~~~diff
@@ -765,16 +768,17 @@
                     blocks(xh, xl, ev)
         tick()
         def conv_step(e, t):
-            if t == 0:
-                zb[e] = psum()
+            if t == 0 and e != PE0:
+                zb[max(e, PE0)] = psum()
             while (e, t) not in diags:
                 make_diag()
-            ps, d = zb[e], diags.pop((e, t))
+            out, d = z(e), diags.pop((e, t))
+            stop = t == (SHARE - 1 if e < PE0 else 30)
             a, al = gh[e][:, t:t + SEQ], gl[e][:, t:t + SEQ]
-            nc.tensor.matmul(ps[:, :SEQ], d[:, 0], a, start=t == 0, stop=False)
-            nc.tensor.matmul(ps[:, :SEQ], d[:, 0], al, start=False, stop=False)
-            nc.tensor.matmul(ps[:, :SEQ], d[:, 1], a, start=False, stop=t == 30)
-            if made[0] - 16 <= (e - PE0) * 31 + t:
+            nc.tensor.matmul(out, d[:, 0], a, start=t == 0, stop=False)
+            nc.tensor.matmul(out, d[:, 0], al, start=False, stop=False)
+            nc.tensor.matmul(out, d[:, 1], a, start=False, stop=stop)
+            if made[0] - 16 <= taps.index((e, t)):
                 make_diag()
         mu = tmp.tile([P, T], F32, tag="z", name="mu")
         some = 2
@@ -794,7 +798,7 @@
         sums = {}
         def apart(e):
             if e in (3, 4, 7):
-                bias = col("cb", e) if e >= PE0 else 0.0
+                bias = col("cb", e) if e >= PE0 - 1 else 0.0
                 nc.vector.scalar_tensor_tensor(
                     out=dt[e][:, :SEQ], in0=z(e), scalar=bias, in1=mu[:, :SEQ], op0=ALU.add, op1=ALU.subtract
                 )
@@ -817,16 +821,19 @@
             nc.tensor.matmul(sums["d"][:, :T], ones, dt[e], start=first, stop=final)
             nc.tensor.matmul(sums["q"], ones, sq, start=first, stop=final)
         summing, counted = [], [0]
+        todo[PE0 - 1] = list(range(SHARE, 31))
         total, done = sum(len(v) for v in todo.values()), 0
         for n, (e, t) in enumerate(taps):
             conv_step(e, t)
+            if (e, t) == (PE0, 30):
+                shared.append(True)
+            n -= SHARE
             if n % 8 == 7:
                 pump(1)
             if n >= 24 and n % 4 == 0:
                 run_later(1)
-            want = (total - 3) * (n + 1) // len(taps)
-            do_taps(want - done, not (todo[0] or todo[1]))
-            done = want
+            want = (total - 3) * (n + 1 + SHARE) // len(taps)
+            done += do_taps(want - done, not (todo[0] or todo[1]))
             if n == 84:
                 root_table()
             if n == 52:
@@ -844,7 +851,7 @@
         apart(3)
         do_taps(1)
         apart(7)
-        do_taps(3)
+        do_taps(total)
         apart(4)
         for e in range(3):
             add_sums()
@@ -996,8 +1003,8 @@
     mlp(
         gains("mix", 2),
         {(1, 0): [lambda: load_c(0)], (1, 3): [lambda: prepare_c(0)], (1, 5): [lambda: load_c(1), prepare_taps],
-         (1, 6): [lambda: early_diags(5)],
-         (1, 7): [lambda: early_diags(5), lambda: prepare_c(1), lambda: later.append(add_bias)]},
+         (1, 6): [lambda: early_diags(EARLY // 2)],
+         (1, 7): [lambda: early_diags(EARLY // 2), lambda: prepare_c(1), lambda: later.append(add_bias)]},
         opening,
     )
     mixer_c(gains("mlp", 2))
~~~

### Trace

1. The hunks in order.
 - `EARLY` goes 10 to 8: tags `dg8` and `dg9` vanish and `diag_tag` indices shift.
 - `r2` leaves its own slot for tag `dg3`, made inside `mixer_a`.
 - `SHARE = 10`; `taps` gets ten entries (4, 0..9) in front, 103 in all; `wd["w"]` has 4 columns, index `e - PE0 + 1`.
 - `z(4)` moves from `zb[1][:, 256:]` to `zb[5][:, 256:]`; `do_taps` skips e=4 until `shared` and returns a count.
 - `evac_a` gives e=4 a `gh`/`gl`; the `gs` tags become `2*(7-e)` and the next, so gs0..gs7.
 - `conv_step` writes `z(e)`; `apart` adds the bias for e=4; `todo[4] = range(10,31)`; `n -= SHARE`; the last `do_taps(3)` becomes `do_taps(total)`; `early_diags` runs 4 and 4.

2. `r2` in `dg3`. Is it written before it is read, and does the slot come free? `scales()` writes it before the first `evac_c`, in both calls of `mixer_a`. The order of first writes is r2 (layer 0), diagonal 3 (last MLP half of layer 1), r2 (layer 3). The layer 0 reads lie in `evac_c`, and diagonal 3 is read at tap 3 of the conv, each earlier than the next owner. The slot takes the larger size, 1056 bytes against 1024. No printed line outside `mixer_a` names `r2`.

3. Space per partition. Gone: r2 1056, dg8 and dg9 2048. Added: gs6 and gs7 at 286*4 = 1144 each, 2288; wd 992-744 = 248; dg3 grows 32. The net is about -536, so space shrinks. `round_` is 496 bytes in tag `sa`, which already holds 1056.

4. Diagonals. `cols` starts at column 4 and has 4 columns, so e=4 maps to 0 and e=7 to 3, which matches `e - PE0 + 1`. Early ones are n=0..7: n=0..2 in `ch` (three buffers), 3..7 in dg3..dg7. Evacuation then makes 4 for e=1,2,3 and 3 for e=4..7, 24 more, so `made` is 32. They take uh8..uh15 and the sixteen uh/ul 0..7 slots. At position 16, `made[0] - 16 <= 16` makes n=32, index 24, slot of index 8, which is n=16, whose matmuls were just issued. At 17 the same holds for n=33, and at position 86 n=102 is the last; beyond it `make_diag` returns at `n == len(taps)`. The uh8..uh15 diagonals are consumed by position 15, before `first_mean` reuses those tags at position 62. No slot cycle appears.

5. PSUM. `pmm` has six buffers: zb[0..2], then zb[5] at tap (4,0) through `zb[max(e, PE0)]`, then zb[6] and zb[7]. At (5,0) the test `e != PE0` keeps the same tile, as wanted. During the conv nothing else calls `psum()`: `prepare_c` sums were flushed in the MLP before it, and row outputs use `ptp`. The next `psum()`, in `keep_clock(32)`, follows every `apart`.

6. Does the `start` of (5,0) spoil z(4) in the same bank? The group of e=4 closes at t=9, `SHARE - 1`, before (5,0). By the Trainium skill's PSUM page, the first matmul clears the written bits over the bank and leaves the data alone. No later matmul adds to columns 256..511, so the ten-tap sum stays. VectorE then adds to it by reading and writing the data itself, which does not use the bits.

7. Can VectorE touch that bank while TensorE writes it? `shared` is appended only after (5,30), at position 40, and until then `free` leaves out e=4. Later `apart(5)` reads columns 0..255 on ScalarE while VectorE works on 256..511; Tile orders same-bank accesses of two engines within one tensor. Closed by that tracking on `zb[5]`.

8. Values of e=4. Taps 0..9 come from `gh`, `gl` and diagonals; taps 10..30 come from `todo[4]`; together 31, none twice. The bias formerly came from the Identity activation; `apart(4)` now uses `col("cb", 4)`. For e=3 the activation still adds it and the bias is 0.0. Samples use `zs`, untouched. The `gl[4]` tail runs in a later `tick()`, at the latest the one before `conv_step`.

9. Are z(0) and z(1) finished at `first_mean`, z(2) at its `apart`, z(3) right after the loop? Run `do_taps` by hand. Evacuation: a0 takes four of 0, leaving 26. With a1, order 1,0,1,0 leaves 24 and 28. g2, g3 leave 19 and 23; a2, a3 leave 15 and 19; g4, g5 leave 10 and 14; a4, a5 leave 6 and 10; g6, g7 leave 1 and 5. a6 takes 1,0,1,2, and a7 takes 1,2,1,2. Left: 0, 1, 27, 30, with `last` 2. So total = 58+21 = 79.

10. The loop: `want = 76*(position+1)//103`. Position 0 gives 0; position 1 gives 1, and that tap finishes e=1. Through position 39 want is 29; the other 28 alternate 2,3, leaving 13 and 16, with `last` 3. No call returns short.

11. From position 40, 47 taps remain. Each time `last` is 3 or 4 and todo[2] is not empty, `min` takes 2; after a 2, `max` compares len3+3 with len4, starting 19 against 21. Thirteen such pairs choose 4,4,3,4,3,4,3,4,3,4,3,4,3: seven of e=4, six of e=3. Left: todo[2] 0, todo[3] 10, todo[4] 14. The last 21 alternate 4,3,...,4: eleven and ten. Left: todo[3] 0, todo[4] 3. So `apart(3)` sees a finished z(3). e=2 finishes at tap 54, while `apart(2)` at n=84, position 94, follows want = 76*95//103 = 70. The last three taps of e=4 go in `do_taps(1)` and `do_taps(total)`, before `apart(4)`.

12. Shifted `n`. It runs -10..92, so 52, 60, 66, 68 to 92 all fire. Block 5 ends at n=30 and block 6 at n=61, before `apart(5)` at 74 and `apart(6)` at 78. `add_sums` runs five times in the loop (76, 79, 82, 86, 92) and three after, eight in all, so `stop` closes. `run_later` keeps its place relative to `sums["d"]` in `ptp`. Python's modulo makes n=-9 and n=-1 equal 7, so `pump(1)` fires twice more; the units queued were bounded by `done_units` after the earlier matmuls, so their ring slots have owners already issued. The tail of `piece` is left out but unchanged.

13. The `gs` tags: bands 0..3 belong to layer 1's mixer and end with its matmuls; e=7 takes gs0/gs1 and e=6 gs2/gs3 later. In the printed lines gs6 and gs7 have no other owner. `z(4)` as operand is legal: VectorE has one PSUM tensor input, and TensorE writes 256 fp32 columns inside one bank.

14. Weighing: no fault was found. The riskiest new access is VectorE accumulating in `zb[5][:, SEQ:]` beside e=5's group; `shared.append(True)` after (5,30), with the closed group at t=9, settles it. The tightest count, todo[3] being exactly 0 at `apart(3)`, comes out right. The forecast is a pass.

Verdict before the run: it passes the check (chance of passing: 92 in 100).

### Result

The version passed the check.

========================

ACTIVITY = Retype only the lines above between the line with "8. Values of" and the line with "call returns short.", counting those two lines as well, and keep every character as it is.

EXPECTED ANSWER =
8. Values of e=4. Taps 0..9 come from `gh`, `gl` and diagonals; taps 10..30 come from `todo[4]`; together 31, none twice. The bias formerly came from the Identity activation; `apart(4)` now uses `col("cb", 4)`. For e=3 the activation still adds it and the bias is 0.0. Samples use `zs`, untouched. The `gl[4]` tail runs in a later `tick()`, at the latest the one before `conv_step`.

9. Are z(0) and z(1) finished at `first_mean`, z(2) at its `apart`, z(3) right after the loop? Run `do_taps` by hand. Evacuation: a0 takes four of 0, leaving 26. With a1, order 1,0,1,0 leaves 24 and 28. g2, g3 leave 19 and 23; a2, a3 leave 15 and 19; g4, g5 leave 10 and 14; a4, a5 leave 6 and 10; g6, g7 leave 1 and 5. a6 takes 1,0,1,2, and a7 takes 1,2,1,2. Left: 0, 1, 27, 30, with `last` 2. So total = 58+21 = 79.

10. The loop: `want = 76*(position+1)//103`. Position 0 gives 0; position 1 gives 1, and that tap finishes e=1. Through position 39 want is 29; the other 28 alternate 2,3, leaving 13 and 16, with `last` 3. No call returns short.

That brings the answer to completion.